→ Dataset items

++++++++++

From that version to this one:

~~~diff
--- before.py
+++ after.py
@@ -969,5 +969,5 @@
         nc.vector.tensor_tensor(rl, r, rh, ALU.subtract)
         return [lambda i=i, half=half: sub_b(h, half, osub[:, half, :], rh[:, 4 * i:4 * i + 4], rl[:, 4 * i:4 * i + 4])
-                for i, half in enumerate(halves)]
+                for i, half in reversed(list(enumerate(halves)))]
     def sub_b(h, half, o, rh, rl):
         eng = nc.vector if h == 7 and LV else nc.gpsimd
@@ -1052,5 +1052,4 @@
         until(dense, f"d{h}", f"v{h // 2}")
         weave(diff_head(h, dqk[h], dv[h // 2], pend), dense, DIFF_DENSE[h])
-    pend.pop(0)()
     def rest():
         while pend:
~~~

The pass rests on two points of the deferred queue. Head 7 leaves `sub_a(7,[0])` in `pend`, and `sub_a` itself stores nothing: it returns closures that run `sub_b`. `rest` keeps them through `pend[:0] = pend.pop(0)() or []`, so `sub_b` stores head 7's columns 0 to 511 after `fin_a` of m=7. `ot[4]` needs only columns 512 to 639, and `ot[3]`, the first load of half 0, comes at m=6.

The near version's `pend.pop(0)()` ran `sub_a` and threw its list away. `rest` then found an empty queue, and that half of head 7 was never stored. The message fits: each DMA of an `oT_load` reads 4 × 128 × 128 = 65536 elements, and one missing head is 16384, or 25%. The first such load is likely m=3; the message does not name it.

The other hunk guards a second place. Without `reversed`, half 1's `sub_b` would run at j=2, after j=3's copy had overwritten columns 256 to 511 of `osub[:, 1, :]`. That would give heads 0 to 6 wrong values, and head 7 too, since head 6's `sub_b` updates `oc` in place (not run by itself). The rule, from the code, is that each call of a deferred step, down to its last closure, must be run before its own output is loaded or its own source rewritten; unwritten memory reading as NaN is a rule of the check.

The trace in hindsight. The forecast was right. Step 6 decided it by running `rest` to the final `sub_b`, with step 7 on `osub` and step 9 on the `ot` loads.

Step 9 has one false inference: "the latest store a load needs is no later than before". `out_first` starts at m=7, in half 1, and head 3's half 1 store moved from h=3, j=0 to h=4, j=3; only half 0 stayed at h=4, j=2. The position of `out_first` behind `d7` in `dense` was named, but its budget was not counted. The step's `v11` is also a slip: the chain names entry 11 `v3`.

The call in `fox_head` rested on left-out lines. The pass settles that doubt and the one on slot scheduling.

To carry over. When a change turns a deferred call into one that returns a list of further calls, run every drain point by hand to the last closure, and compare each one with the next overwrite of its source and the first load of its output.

++++++++++

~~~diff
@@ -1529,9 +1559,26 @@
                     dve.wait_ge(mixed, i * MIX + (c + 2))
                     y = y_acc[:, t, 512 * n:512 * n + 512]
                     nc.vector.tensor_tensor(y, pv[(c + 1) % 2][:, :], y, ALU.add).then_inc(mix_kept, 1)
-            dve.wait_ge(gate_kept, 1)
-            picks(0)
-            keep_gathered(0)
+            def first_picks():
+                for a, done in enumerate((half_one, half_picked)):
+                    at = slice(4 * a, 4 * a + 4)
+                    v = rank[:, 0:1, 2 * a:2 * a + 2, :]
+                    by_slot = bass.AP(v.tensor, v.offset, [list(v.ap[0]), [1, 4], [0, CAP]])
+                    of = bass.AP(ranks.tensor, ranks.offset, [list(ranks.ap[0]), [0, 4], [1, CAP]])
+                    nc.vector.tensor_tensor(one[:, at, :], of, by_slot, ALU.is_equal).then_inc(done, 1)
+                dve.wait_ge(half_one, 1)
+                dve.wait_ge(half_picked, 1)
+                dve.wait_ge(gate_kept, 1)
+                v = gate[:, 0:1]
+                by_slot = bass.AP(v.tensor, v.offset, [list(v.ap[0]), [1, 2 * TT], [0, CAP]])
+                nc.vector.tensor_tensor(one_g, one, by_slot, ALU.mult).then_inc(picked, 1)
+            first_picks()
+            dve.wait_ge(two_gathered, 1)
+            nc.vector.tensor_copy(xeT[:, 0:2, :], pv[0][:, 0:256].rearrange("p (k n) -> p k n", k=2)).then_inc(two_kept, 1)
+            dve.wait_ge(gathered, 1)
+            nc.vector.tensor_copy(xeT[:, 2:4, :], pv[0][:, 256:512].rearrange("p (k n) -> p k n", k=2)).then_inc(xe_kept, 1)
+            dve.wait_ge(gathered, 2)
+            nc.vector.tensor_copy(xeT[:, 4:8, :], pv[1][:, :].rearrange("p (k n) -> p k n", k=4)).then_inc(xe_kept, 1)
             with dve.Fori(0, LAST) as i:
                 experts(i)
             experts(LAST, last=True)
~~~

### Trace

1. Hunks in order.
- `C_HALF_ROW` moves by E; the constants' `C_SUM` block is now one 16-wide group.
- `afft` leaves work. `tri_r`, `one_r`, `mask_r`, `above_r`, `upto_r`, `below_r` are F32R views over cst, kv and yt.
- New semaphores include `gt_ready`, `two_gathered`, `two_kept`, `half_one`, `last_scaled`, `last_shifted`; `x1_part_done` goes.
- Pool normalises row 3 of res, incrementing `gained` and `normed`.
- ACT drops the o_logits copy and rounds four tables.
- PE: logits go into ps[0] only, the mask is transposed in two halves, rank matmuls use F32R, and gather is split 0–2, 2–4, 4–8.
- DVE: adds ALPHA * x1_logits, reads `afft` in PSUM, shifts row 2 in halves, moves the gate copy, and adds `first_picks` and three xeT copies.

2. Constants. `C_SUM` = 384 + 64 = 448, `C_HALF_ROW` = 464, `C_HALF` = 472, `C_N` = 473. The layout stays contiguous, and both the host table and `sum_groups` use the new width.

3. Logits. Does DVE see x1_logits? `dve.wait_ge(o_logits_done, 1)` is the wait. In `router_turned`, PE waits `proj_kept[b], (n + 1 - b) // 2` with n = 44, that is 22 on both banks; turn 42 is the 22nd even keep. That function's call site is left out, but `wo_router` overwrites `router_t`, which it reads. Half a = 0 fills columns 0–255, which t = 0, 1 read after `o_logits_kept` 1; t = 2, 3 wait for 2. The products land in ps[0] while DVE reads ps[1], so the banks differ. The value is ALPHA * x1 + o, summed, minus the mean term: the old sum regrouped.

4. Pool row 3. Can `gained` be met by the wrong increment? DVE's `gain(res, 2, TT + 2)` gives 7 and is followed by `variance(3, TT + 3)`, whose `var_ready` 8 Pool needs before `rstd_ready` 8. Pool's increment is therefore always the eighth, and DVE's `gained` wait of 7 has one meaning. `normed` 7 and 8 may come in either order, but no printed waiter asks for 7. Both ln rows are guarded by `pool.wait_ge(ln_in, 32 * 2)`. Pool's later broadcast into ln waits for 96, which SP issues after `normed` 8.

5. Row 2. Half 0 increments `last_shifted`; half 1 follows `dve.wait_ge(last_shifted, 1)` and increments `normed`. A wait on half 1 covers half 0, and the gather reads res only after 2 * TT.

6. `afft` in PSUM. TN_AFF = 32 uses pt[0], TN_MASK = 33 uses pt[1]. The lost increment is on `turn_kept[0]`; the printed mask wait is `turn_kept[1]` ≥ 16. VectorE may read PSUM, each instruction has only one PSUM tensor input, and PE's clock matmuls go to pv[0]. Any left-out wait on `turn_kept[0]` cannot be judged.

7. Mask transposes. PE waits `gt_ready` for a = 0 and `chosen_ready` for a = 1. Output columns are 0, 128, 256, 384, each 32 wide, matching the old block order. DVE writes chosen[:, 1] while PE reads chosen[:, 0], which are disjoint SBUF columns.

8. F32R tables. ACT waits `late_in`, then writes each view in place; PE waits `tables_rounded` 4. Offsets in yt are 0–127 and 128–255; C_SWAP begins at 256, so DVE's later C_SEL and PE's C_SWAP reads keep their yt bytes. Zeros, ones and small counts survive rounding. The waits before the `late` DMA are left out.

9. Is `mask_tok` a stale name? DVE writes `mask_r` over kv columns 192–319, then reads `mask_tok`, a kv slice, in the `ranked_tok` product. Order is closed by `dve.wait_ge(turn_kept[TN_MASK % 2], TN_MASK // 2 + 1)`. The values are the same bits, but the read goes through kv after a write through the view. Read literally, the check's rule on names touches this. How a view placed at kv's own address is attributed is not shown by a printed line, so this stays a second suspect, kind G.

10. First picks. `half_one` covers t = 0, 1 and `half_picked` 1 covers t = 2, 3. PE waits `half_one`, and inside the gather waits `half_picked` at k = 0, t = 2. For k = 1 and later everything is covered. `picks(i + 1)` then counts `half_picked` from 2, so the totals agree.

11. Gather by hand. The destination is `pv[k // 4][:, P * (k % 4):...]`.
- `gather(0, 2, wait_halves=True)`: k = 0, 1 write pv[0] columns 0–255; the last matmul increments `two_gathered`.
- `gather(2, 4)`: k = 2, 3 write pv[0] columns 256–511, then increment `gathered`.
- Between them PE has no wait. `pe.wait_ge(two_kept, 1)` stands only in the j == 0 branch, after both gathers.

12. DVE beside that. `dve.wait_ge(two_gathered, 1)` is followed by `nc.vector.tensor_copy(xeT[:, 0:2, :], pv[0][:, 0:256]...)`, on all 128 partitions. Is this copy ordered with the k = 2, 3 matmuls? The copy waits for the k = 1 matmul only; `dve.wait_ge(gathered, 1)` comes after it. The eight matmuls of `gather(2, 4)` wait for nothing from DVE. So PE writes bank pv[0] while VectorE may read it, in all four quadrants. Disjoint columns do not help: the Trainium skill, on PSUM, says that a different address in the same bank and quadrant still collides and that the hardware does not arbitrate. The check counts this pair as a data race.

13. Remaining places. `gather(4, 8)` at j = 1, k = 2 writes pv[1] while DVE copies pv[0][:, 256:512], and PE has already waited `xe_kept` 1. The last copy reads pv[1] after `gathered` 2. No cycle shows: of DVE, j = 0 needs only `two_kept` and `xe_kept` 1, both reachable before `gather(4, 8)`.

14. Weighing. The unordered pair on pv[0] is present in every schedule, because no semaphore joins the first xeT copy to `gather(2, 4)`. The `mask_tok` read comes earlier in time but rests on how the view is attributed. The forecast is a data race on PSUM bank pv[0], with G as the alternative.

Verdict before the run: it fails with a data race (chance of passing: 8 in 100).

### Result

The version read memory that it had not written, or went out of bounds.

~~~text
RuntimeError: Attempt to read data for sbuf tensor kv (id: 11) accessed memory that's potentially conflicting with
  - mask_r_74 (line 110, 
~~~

++++++++++

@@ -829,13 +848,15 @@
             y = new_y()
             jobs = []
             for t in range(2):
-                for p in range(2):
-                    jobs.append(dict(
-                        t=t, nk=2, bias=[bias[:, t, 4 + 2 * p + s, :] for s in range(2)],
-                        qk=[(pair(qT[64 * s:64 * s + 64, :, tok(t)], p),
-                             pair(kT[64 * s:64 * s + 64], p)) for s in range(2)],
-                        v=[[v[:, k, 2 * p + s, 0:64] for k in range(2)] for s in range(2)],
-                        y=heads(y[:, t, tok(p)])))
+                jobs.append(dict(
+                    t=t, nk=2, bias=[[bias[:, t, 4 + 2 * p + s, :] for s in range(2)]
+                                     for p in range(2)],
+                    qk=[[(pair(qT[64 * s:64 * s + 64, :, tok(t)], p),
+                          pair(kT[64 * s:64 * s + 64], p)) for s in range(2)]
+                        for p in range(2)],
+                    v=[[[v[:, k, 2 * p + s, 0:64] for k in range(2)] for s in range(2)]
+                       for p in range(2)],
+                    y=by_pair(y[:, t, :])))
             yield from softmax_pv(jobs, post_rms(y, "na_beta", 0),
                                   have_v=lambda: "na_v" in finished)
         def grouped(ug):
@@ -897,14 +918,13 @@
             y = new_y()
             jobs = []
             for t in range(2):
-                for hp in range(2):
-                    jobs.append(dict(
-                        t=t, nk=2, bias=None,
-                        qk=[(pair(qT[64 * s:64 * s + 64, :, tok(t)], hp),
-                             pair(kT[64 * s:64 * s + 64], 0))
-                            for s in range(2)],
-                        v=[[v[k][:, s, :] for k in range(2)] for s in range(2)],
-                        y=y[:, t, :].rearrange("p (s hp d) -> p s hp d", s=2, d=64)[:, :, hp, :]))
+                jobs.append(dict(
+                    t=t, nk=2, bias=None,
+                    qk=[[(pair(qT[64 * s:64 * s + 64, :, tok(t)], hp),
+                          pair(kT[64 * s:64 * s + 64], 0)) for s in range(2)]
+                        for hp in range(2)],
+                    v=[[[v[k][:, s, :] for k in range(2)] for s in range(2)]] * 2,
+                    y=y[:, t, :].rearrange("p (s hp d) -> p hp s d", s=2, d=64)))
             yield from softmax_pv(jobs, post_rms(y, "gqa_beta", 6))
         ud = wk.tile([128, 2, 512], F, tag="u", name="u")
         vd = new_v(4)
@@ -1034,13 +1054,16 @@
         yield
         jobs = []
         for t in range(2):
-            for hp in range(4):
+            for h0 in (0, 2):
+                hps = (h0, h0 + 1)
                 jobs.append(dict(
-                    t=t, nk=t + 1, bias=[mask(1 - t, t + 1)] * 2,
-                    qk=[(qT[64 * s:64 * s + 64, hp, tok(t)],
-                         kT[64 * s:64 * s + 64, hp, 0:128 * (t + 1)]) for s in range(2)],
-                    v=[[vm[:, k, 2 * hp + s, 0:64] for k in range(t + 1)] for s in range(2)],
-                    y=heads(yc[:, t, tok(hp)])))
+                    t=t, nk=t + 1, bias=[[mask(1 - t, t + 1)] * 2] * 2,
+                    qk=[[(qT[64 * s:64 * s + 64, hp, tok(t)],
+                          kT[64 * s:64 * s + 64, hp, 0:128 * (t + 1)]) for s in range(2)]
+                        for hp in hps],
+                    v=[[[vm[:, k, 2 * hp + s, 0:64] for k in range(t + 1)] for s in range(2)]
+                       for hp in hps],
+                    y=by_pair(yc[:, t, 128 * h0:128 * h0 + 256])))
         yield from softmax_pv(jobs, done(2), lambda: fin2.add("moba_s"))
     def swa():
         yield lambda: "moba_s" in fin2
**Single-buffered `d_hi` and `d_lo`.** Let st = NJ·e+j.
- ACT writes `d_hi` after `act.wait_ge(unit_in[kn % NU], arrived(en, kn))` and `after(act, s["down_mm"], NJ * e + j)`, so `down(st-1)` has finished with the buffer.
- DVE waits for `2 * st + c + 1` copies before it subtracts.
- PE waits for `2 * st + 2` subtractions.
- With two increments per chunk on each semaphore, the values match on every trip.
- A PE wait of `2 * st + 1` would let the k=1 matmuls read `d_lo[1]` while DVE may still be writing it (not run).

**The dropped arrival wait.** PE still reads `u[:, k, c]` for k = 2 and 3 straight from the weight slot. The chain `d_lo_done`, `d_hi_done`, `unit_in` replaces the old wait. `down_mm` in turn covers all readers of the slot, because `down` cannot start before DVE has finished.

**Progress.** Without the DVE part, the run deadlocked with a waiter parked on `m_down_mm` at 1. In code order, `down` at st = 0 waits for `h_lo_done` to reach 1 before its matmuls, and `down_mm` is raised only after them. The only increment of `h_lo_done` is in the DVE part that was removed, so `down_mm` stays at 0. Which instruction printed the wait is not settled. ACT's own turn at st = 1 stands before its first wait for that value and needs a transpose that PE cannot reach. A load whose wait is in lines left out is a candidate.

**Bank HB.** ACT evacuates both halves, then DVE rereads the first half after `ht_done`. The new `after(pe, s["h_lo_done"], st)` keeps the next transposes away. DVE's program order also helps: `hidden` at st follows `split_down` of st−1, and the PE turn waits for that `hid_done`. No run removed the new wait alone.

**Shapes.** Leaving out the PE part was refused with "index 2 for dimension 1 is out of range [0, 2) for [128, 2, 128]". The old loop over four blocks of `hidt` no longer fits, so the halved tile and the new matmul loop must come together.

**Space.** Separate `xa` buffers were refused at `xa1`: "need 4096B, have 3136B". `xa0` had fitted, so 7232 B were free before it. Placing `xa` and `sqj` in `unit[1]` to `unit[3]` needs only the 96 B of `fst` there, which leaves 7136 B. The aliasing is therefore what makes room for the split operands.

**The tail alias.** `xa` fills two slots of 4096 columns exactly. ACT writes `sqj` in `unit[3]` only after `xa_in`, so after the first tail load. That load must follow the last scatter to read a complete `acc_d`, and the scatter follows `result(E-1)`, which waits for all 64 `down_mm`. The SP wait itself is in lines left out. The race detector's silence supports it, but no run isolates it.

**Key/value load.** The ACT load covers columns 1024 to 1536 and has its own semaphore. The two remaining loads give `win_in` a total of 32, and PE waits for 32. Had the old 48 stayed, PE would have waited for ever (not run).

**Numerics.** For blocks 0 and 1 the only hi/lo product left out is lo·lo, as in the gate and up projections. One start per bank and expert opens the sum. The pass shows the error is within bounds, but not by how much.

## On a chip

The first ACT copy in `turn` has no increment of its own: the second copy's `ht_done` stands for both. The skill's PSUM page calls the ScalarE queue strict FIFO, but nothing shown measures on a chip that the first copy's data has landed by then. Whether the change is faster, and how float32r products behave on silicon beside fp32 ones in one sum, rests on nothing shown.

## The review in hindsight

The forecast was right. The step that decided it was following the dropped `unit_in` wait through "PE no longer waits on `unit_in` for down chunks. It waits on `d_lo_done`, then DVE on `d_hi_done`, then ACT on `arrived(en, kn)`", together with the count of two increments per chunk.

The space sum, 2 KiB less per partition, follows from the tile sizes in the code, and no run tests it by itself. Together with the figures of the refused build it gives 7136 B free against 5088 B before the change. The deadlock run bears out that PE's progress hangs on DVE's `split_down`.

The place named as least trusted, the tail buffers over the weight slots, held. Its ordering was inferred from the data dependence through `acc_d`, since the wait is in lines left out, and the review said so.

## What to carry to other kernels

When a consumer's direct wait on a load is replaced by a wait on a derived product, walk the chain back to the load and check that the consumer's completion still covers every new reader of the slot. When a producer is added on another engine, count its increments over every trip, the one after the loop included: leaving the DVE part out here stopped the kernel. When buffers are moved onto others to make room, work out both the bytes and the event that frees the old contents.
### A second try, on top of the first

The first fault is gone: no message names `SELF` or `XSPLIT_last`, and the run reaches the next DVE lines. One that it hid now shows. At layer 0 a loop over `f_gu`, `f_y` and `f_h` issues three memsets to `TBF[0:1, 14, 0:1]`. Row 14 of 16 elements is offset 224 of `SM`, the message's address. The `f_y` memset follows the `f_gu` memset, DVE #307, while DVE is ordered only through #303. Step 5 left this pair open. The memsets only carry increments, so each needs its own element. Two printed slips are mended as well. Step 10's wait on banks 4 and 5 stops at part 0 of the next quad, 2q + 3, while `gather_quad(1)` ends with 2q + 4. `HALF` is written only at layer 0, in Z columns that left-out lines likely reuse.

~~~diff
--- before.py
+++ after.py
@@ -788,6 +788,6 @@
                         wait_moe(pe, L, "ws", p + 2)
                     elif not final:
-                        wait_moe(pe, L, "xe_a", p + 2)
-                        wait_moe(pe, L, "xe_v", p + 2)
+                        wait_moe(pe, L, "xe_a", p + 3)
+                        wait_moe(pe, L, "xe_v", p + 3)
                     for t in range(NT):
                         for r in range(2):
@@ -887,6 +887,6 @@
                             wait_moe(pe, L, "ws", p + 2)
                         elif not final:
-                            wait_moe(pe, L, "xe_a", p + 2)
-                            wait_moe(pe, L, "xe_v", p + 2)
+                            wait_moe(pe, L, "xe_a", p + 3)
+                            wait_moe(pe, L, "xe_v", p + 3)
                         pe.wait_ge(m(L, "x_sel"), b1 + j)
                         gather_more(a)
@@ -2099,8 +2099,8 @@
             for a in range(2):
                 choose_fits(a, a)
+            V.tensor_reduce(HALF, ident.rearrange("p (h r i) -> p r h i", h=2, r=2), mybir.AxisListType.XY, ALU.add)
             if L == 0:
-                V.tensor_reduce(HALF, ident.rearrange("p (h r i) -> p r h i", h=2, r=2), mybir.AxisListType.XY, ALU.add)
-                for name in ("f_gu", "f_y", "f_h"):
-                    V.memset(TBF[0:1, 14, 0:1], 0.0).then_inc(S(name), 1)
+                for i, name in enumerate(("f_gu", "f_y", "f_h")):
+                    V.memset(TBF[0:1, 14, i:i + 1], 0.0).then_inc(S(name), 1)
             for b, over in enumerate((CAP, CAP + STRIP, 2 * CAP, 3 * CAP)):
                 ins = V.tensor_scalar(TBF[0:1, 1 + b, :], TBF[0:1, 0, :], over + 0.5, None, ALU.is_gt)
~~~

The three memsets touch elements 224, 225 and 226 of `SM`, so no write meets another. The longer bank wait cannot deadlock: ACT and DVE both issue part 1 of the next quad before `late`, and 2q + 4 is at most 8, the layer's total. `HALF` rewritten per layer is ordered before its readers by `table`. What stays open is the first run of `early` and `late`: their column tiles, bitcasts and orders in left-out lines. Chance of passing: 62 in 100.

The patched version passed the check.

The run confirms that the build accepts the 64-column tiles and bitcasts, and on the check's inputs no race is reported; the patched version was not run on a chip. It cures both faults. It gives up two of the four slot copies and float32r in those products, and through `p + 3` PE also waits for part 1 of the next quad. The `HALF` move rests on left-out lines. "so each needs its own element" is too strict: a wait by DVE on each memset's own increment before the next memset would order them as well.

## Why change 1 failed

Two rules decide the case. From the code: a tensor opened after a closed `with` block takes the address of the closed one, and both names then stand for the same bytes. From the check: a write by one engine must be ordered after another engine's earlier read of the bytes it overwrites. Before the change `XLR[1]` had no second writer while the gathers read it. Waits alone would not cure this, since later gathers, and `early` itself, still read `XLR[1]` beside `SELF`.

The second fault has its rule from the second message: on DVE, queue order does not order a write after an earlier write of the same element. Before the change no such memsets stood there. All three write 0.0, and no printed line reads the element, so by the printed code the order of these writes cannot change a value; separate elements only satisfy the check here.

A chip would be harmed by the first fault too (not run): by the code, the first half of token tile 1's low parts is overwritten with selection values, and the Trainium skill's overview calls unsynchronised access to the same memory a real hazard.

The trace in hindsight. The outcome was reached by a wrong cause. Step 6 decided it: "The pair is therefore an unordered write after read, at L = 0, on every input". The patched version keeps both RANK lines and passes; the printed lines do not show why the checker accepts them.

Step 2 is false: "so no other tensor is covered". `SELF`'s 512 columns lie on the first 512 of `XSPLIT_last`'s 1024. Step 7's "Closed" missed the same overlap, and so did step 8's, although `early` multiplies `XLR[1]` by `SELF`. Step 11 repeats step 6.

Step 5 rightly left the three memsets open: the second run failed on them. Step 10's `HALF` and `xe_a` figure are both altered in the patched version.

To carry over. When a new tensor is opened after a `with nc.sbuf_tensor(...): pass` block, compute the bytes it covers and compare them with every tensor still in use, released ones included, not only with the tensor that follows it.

++++++++++

→ What is being asked
An exact copy of the lines above, from the one containing "5. Row 2. Half" through the one containing "cannot be judged.", is the whole of the answer.

→ Answer section
5. Row 2. Half 0 increments `last_shifted`; half 1 follows `dve.wait_ge(last_shifted, 1)` and increments `normed`. A wait on half 1 covers half 0, and the gather reads res only after 2 * TT.

6. `afft` in PSUM. TN_AFF = 32 uses pt[0], TN_MASK = 33 uses pt[1]. The lost increment is on `turn_kept[0]`; the printed mask wait is `turn_kept[1]` ≥ 16. VectorE may read PSUM, each instruction has only one PSUM tensor input, and PE's clock matmuls go to pv[0]. Any left-out wait on `turn_kept[0]` cannot be judged.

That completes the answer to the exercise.